About this task:
Scan the material below for the string "against". Report every line that has it.

Records for this task:
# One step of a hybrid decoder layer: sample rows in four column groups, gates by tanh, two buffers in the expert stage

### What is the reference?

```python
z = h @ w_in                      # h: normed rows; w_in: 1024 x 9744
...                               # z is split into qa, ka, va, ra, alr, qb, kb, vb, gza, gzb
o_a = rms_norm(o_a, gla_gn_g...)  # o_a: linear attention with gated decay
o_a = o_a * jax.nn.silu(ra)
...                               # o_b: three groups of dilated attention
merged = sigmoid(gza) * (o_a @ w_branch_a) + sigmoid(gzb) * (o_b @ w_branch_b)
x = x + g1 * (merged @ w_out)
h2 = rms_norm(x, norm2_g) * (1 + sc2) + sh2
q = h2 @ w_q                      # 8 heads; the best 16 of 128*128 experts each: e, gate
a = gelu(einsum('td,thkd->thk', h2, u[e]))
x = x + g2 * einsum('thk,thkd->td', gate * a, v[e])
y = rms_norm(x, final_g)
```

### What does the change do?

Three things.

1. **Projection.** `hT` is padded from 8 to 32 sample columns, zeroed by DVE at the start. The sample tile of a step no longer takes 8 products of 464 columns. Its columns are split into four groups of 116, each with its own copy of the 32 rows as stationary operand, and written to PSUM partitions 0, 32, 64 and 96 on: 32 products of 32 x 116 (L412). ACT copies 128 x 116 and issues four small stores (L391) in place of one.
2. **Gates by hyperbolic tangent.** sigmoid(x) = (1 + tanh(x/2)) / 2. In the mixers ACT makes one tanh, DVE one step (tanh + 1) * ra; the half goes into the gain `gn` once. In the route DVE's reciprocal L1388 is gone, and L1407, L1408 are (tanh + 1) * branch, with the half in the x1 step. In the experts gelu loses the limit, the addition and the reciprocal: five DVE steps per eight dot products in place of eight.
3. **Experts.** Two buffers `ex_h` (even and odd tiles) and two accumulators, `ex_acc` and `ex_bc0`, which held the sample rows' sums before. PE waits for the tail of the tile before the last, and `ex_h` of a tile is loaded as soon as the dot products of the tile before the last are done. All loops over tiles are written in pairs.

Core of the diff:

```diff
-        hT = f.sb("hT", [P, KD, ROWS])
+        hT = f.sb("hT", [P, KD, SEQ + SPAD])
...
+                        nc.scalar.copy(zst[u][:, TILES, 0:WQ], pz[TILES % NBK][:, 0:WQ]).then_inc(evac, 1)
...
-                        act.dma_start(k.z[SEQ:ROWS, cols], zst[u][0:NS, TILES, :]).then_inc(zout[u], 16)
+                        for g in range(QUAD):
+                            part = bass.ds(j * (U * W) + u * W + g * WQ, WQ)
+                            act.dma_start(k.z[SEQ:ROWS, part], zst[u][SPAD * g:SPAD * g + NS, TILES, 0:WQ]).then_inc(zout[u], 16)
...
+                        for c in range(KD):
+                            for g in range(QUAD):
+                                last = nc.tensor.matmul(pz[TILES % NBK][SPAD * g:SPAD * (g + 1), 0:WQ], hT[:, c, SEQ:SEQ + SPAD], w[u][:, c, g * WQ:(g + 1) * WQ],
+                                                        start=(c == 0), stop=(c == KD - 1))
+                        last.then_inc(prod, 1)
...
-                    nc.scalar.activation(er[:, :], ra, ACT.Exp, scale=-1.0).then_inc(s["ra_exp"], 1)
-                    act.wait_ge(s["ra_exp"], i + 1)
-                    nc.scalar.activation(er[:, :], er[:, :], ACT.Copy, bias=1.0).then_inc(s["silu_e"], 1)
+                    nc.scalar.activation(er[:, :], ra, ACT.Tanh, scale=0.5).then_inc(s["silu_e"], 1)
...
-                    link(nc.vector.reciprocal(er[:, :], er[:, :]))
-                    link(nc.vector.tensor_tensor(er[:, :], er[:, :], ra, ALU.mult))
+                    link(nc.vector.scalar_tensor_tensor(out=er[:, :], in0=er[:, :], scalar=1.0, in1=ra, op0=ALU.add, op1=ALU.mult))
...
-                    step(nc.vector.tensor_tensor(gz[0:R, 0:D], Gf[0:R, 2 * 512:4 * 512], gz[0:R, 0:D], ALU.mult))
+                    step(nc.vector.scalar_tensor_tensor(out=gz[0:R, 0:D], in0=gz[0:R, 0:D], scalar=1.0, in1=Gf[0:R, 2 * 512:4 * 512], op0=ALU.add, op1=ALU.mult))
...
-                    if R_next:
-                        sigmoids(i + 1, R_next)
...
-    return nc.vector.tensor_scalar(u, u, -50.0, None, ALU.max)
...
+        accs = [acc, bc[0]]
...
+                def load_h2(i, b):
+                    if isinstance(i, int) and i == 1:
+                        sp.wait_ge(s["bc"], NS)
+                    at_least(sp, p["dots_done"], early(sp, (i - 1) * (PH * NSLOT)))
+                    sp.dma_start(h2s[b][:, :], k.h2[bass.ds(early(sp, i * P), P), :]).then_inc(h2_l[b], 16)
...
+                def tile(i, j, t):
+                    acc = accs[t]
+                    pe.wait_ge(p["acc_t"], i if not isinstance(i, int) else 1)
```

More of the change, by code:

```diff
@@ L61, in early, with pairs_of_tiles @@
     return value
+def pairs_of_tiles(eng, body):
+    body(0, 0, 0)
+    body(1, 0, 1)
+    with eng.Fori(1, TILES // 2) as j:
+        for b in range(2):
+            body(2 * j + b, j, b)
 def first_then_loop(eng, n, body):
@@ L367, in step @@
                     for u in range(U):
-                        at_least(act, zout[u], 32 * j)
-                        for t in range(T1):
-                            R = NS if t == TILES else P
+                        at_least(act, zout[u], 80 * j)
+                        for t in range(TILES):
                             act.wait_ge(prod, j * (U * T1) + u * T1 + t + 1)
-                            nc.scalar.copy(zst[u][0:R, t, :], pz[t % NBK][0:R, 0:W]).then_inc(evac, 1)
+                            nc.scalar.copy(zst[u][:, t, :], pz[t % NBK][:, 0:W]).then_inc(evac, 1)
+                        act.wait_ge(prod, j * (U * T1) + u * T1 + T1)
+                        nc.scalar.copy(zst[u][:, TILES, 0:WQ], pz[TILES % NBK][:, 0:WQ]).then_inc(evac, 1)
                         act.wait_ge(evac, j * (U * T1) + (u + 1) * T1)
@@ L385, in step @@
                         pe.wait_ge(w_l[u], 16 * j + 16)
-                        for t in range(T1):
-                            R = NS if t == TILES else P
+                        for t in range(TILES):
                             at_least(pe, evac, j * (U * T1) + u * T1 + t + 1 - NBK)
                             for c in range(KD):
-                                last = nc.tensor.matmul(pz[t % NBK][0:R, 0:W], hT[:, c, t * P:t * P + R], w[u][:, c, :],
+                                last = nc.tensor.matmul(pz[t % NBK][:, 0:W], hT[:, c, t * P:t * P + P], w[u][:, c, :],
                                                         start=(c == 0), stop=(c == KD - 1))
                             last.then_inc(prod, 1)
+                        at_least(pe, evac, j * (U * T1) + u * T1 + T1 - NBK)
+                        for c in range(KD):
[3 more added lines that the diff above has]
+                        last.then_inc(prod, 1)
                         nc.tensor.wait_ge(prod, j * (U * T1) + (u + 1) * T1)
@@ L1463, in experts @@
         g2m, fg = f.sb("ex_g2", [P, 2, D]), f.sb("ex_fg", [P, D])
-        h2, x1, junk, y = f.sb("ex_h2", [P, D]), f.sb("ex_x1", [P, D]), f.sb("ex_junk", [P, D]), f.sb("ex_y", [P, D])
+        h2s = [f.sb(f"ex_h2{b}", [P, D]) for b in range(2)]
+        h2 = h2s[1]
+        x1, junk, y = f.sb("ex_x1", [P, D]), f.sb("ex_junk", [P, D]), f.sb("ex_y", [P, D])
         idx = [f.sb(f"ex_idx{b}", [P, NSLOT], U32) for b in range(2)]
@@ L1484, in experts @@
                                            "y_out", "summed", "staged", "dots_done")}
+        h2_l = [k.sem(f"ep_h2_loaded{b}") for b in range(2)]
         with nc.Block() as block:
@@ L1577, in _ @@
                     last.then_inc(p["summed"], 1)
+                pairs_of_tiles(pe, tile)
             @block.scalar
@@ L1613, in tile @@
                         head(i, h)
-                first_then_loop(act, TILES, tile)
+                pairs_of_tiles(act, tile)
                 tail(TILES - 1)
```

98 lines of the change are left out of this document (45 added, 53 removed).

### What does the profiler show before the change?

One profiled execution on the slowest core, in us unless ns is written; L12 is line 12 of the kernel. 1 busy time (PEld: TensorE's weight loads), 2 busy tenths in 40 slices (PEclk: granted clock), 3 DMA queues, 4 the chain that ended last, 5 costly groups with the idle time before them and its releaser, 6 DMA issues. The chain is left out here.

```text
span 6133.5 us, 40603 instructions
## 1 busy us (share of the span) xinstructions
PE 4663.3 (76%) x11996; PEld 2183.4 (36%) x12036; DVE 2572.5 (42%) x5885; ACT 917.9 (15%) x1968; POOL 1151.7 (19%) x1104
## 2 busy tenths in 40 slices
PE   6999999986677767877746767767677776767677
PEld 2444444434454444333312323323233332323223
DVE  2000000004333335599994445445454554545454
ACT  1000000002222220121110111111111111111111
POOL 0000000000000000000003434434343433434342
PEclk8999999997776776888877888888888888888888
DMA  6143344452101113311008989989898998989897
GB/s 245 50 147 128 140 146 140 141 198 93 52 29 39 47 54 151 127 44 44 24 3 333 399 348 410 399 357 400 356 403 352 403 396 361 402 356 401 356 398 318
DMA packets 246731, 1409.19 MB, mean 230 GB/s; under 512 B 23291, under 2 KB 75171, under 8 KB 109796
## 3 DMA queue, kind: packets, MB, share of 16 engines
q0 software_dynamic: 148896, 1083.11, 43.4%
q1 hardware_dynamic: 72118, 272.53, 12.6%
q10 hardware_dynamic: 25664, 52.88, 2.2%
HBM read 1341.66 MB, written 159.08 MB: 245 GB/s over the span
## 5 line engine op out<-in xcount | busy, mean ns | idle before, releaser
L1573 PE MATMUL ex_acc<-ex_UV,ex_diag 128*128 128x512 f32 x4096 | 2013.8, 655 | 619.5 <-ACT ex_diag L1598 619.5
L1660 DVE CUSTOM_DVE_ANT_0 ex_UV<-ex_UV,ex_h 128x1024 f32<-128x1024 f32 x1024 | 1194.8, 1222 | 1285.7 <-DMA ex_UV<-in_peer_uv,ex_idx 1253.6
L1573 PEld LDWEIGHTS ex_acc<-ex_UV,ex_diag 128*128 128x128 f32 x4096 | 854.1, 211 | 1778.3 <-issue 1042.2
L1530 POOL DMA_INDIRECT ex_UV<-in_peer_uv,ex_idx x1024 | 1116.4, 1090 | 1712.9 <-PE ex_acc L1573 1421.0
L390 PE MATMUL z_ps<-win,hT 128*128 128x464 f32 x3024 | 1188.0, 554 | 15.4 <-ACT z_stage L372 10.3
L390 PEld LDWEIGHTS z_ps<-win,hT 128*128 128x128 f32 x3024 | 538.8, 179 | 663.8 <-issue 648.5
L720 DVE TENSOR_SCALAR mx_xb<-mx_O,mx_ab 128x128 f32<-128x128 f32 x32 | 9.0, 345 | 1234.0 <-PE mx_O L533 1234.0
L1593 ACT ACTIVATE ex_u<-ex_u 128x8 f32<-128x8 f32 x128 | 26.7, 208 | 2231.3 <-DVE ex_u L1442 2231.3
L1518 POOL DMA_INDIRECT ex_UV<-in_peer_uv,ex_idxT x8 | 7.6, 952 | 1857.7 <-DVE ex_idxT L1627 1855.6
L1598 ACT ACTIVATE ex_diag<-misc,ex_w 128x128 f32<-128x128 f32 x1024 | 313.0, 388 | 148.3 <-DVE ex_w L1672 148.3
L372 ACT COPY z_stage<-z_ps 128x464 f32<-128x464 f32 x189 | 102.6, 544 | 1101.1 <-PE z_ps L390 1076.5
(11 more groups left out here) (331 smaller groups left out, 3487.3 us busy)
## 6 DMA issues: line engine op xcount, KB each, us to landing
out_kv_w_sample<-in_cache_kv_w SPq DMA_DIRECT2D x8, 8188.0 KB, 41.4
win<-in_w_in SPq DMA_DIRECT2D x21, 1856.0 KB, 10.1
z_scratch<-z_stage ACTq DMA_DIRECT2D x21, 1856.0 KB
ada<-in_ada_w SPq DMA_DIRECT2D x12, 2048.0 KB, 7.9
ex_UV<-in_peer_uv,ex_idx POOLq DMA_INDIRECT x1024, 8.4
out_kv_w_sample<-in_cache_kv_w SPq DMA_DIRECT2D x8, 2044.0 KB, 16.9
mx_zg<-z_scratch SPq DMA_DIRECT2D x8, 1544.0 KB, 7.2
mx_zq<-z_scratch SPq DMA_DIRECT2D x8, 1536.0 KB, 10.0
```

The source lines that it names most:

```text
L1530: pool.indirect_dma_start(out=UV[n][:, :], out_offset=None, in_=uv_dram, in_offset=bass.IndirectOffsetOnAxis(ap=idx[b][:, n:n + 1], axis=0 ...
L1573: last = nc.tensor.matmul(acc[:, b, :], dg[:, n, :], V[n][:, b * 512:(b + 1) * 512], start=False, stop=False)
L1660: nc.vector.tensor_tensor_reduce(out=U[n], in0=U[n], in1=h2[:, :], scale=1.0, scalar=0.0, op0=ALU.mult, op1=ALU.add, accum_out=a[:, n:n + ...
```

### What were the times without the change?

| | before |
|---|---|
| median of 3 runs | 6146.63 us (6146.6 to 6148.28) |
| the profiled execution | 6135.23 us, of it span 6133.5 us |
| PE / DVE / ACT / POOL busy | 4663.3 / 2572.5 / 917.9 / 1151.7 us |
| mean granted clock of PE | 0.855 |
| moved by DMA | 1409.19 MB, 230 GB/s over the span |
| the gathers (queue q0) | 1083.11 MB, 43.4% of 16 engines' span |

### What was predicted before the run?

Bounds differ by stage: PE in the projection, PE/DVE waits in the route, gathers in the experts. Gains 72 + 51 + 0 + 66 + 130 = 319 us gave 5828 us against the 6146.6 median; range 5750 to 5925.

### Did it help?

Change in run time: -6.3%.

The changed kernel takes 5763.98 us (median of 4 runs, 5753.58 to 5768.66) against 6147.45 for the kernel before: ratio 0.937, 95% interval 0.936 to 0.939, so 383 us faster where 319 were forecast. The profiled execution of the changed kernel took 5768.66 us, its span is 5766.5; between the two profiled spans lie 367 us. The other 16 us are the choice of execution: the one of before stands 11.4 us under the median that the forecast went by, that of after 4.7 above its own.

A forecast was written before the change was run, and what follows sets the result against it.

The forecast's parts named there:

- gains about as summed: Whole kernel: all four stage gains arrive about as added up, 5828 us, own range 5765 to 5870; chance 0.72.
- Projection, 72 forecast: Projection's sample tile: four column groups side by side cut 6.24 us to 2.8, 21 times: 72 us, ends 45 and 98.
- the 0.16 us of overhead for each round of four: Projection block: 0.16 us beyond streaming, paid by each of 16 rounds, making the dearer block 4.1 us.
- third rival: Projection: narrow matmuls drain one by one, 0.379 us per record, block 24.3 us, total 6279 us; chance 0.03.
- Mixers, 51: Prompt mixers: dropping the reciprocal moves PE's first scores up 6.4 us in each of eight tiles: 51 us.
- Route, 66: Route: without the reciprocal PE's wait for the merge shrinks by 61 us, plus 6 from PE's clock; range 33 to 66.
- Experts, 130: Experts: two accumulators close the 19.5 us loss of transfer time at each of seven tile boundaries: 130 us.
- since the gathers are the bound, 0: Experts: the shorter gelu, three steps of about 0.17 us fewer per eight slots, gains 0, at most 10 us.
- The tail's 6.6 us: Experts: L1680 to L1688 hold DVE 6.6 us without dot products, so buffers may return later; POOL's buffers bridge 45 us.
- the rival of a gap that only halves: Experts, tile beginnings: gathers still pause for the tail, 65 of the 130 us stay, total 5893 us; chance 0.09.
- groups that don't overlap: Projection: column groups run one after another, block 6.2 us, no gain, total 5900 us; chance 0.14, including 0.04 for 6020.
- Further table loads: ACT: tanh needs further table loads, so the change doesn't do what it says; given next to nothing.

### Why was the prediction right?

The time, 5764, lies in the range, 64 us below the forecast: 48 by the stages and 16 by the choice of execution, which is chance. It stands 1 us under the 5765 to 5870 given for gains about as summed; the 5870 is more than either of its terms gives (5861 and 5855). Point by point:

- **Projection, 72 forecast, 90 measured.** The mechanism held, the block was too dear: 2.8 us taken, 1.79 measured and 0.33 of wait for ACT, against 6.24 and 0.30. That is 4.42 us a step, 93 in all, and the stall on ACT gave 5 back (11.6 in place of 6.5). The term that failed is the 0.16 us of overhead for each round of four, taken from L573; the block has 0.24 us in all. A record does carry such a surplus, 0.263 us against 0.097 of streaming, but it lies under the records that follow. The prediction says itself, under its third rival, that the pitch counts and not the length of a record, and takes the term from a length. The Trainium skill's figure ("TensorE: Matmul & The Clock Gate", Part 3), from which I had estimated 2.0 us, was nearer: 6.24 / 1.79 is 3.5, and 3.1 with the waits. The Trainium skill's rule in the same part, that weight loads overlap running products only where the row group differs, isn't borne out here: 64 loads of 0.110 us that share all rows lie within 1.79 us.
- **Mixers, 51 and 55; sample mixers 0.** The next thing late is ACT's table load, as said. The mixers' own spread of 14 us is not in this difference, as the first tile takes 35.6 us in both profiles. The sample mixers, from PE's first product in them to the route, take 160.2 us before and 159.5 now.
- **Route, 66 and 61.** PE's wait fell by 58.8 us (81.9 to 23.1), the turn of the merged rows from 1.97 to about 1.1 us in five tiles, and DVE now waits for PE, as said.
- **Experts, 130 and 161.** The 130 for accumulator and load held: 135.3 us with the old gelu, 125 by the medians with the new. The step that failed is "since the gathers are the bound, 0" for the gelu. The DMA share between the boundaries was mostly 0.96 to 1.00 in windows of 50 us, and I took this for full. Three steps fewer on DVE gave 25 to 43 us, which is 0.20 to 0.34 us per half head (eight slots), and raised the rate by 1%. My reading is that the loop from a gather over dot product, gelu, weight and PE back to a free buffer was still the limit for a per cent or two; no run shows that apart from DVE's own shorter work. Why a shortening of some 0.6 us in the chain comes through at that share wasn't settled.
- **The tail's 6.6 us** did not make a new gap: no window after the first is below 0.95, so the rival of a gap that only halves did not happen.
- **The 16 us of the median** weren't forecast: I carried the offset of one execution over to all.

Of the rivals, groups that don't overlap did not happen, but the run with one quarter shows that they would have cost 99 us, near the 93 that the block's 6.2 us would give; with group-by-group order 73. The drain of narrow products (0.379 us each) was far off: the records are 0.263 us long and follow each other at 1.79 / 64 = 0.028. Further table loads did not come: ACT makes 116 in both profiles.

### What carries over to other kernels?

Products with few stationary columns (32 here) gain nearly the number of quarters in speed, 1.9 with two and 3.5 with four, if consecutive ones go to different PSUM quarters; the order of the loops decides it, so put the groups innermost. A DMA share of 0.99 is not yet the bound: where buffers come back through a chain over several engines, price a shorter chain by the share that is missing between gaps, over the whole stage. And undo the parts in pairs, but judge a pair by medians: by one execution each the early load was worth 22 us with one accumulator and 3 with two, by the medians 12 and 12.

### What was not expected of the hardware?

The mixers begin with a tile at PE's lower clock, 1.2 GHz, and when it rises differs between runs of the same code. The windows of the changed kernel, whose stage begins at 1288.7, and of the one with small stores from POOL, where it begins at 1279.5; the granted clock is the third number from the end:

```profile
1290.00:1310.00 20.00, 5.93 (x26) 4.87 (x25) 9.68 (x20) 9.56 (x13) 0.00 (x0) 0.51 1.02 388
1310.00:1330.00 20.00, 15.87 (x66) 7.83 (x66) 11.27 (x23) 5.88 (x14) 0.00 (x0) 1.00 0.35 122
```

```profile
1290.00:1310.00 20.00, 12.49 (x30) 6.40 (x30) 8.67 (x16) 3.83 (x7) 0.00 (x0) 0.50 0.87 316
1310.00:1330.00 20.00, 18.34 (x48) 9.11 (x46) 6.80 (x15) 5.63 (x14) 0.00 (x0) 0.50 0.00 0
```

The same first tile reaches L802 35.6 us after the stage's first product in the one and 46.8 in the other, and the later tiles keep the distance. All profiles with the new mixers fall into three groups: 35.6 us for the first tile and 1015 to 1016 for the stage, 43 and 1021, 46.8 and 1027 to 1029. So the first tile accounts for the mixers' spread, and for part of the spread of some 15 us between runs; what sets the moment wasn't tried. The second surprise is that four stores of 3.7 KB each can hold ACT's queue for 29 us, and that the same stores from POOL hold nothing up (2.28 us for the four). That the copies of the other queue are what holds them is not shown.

Expected answer:
Bounds differ by stage: PE in the projection, PE/DVE waits in the route, gathers in the experts. Gains 72 + 51 + 0 + 66 + 130 = 319 us gave 5828 us against the 6146.6 median; range 5750 to 5925.
The changed kernel takes 5763.98 us (median of 4 runs, 5753.58 to 5768.66) against 6147.45 for the kernel before: ratio 0.937, 95% interval 0.936 to 0.939, so 383 us faster where 319 were forecast. The profiled execution of the changed kernel took 5768.66 us, its span is 5766.5; between the two profiled spans lie 367 us. The other 16 us are the choice of execution: the one of before stands 11.4 us under the median that the forecast went by, that of after 4.7 above its own.
A forecast was written before the change was run, and what follows sets the result against it.
- **Projection, 72 forecast, 90 measured.** The mechanism held, the block was too dear: 2.8 us taken, 1.79 measured and 0.33 of wait for ACT, against 6.24 and 0.30. That is 4.42 us a step, 93 in all, and the stall on ACT gave 5 back (11.6 in place of 6.5). The term that failed is the 0.16 us of overhead for each round of four, taken from L573; the block has 0.24 us in all. A record does carry such a surplus, 0.263 us against 0.097 of streaming, but it lies under the records that follow. The prediction says itself, under its third rival, that the pitch counts and not the length of a record, and takes the term from a length. The Trainium skill's figure ("TensorE: Matmul & The Clock Gate", Part 3), from which I had estimated 2.0 us, was nearer: 6.24 / 1.79 is 3.5, and 3.1 with the waits. The Trainium skill's rule in the same part, that weight loads overlap running products only where the row group differs, isn't borne out here: 64 loads of 0.110 us that share all rows lie within 1.79 us.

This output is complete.